The data:
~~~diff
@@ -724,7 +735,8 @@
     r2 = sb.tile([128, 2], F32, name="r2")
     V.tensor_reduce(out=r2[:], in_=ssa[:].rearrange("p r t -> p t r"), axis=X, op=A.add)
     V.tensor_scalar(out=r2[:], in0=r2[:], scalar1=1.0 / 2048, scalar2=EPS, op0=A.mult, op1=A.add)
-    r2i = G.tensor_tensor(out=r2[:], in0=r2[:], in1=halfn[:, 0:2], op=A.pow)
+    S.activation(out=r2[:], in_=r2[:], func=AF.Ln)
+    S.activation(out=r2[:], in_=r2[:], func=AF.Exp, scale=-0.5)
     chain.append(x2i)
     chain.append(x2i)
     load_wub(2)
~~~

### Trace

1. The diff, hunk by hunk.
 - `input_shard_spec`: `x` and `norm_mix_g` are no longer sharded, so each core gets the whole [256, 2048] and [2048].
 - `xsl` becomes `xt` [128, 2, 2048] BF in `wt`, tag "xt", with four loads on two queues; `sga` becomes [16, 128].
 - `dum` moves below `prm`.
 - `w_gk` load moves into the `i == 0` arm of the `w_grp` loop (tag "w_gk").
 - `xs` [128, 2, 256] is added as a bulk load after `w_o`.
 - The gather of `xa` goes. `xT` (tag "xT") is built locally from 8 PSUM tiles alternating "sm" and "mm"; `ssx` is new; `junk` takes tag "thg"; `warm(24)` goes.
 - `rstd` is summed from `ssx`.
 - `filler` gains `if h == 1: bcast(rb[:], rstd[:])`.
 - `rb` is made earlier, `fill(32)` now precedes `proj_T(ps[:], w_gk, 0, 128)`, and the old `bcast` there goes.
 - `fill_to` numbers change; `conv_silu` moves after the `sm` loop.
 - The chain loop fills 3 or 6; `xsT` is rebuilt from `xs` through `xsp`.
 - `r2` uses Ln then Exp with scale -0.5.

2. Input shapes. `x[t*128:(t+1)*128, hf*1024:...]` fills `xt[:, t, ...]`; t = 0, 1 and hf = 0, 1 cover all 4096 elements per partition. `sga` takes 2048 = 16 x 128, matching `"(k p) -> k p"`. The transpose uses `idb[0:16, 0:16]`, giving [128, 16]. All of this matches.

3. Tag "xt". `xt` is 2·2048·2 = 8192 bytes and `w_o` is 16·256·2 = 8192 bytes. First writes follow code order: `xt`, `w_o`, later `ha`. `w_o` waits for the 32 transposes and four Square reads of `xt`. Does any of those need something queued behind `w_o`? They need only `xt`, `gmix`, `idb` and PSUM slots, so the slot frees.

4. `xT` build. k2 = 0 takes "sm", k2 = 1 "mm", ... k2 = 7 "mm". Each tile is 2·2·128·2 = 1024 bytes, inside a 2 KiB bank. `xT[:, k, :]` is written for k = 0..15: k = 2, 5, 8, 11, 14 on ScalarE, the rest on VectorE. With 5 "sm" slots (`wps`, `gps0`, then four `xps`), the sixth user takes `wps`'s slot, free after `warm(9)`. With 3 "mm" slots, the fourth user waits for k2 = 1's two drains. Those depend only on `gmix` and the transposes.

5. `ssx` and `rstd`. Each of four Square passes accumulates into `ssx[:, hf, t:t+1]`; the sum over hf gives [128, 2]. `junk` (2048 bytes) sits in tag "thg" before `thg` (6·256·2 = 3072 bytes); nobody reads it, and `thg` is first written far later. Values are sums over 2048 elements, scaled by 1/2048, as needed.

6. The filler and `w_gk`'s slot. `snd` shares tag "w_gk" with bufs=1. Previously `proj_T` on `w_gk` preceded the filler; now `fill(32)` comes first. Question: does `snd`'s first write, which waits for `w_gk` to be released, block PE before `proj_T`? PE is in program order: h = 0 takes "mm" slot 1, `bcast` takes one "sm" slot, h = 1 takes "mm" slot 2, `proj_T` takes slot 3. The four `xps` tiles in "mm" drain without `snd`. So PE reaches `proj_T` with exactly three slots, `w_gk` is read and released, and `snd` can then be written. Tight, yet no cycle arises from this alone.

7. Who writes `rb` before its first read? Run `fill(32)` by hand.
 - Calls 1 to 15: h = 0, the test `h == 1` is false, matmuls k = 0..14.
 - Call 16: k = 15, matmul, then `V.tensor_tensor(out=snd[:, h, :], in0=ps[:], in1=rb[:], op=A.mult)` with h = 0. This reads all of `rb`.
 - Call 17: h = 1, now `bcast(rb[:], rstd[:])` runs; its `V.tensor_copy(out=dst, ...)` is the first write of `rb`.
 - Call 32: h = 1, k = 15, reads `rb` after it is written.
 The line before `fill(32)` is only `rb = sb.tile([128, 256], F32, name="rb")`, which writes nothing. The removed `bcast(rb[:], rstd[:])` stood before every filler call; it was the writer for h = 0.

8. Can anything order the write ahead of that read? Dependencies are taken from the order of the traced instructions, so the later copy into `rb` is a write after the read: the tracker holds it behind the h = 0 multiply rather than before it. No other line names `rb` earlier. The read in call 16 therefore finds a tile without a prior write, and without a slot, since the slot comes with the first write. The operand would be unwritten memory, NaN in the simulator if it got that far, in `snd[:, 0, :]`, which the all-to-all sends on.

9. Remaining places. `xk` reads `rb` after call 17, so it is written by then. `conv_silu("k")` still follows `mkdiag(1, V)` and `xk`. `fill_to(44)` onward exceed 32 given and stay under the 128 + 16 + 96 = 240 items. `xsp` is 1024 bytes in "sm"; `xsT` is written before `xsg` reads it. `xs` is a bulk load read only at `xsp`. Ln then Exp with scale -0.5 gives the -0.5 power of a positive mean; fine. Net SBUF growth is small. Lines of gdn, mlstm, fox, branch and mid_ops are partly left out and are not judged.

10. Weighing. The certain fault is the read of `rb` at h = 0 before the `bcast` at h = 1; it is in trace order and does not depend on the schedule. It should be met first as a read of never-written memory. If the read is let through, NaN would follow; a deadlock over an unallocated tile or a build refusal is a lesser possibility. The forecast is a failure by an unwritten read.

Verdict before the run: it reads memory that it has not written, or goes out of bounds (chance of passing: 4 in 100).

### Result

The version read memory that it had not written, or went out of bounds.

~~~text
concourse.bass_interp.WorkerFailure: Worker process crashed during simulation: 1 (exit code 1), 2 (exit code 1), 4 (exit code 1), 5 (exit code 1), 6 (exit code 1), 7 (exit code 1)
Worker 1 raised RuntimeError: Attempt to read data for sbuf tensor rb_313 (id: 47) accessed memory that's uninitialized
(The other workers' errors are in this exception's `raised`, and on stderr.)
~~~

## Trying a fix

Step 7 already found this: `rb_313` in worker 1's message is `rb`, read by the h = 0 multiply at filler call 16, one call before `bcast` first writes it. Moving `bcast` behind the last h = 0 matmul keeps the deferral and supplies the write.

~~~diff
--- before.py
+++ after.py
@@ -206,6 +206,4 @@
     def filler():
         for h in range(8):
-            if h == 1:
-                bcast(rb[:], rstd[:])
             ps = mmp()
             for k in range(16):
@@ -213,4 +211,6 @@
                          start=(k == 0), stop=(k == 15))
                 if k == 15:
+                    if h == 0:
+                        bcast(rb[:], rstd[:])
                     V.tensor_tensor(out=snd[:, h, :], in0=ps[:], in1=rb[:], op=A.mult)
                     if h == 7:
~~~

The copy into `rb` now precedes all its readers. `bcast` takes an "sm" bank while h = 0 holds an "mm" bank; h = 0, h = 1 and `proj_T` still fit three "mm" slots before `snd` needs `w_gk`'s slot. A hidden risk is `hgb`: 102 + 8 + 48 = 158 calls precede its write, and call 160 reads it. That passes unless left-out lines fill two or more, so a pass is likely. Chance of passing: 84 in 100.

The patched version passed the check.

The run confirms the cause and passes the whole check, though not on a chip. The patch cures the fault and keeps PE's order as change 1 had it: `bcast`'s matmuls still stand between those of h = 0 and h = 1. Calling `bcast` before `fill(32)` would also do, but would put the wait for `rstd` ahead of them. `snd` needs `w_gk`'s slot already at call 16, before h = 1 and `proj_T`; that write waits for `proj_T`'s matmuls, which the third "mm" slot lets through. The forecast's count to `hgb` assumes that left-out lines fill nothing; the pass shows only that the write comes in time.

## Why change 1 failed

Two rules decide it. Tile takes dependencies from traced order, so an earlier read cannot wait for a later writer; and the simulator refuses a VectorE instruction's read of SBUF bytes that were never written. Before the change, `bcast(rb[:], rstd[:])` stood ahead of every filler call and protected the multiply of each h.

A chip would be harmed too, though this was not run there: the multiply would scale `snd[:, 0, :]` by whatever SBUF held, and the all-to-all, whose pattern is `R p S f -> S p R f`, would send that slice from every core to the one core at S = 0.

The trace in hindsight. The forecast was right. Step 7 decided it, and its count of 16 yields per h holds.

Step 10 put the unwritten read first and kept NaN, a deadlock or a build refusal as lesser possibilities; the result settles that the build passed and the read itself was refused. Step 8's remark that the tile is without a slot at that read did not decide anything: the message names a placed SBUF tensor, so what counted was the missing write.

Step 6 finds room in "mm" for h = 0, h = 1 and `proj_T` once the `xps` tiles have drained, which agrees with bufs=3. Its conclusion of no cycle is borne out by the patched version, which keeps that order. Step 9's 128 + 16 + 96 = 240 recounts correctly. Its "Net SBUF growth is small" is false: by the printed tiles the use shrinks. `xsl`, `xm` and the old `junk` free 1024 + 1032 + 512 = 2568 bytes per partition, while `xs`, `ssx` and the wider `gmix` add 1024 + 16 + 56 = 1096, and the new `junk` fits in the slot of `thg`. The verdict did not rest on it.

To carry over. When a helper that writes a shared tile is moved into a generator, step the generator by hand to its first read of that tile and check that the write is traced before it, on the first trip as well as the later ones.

==

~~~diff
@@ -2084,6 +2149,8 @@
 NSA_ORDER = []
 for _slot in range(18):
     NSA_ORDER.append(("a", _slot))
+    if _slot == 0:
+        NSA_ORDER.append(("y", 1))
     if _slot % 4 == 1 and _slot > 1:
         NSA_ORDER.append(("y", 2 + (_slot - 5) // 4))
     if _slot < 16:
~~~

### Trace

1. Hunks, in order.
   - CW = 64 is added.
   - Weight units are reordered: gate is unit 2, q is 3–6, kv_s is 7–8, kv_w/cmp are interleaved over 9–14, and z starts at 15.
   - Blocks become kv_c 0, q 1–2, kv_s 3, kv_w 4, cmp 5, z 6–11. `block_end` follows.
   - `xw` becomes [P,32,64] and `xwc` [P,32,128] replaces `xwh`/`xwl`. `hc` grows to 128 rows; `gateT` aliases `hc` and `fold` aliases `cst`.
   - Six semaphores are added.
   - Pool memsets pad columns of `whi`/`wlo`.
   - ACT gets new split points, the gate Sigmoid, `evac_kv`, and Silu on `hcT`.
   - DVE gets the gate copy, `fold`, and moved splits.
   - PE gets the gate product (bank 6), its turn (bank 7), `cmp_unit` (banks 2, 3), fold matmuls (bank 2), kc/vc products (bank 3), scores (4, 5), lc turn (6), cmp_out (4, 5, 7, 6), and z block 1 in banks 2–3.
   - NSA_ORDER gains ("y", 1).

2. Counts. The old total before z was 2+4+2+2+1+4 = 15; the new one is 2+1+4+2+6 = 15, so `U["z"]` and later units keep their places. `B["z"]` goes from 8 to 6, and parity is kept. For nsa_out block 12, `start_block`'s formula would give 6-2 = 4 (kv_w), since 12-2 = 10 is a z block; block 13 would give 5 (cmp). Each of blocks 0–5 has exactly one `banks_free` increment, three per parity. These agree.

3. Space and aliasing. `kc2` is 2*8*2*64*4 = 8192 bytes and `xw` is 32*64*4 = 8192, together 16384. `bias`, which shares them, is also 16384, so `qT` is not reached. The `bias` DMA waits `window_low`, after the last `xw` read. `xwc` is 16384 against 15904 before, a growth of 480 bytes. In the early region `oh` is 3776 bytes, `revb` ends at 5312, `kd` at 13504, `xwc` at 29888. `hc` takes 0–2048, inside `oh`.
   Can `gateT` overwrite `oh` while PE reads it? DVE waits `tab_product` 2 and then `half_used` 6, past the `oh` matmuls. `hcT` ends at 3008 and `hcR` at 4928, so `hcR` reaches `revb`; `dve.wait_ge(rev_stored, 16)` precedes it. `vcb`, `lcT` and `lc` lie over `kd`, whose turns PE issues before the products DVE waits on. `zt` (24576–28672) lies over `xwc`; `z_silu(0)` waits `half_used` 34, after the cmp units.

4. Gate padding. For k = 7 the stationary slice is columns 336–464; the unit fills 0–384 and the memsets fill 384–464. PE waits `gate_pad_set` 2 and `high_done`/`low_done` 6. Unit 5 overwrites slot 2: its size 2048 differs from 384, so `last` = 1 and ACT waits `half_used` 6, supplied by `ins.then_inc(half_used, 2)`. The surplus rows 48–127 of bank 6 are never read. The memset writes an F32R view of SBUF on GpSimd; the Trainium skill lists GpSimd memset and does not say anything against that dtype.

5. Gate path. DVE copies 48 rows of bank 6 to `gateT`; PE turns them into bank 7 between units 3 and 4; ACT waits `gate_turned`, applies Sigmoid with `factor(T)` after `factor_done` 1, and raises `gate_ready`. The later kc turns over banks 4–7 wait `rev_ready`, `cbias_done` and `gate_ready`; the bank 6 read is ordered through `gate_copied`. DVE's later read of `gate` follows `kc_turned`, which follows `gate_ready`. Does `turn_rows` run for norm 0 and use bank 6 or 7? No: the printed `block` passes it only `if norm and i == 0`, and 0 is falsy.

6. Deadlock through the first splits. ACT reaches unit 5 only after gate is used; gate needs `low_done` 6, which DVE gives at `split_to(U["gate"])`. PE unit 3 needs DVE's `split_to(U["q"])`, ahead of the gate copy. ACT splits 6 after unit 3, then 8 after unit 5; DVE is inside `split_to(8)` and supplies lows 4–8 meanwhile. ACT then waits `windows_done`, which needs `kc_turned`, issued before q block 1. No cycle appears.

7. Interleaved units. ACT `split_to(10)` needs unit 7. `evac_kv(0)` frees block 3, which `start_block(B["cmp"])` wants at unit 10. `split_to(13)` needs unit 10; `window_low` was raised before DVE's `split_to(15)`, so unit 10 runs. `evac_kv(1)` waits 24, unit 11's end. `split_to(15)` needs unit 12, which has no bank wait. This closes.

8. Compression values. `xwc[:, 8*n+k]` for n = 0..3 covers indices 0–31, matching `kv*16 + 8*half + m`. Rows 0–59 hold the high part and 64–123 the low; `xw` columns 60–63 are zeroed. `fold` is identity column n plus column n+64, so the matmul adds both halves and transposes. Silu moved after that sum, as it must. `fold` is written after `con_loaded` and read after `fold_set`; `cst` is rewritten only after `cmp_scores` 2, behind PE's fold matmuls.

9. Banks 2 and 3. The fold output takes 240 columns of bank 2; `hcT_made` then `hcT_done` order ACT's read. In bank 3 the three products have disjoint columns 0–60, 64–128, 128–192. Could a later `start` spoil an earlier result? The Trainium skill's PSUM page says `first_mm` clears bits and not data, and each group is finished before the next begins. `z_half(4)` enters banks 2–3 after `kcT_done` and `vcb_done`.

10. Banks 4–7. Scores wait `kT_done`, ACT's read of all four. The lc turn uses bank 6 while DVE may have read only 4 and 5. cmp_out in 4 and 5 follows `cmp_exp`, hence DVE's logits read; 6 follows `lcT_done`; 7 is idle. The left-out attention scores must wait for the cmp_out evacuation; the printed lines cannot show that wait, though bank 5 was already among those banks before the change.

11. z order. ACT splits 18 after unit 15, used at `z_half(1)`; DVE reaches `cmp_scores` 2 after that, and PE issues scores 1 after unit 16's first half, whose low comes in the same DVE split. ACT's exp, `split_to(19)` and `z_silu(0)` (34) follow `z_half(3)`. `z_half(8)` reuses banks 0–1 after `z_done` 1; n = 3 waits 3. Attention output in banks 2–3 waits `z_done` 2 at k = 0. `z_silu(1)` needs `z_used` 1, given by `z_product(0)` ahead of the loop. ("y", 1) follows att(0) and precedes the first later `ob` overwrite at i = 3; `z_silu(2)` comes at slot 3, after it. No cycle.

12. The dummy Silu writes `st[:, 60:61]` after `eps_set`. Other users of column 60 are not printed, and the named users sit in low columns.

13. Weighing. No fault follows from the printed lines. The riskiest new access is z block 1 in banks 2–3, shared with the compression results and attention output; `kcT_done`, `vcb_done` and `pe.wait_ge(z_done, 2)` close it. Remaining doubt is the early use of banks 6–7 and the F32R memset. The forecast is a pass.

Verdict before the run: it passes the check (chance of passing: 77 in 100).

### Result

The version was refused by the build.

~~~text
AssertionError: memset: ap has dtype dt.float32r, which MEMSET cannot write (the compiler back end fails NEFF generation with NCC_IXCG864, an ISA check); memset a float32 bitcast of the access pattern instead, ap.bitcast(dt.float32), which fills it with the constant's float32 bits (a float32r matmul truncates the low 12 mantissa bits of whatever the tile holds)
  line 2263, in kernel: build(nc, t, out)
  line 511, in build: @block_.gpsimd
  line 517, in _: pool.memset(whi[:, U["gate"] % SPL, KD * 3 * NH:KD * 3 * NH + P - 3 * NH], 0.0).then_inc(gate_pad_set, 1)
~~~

How to complete this task:
In the listing above, find the line containing "- Call 32: h" and the line containing "8. Can anything", then retype both and every line between them exactly, with nothing else.

Completed exercise:
 - Call 32: h = 1, k = 15, reads `rb` after it is written.
 The line before `fill(32)` is only `rb = sb.tile([128, 256], F32, name="rb")`, which writes nothing. The removed `bcast(rb[:], rstd[:])` stood before every filler call; it was the writer for h = 0.

8. Can anything order the write ahead of that read? Dependencies are taken from the order of the traced instructions, so the later copy into `rb` is a write after the read: the tracker holds it behind the h = 0 multiply rather than before it. No other line names `rb` earlier. The read in call 16 therefore finds a tile without a prior write, and without a slot, since the slot comes with the first write. The operand would be unwritten memory, NaN in the simulator if it got that far, in `snd[:, 0, :]`, which the all-to-all sends on.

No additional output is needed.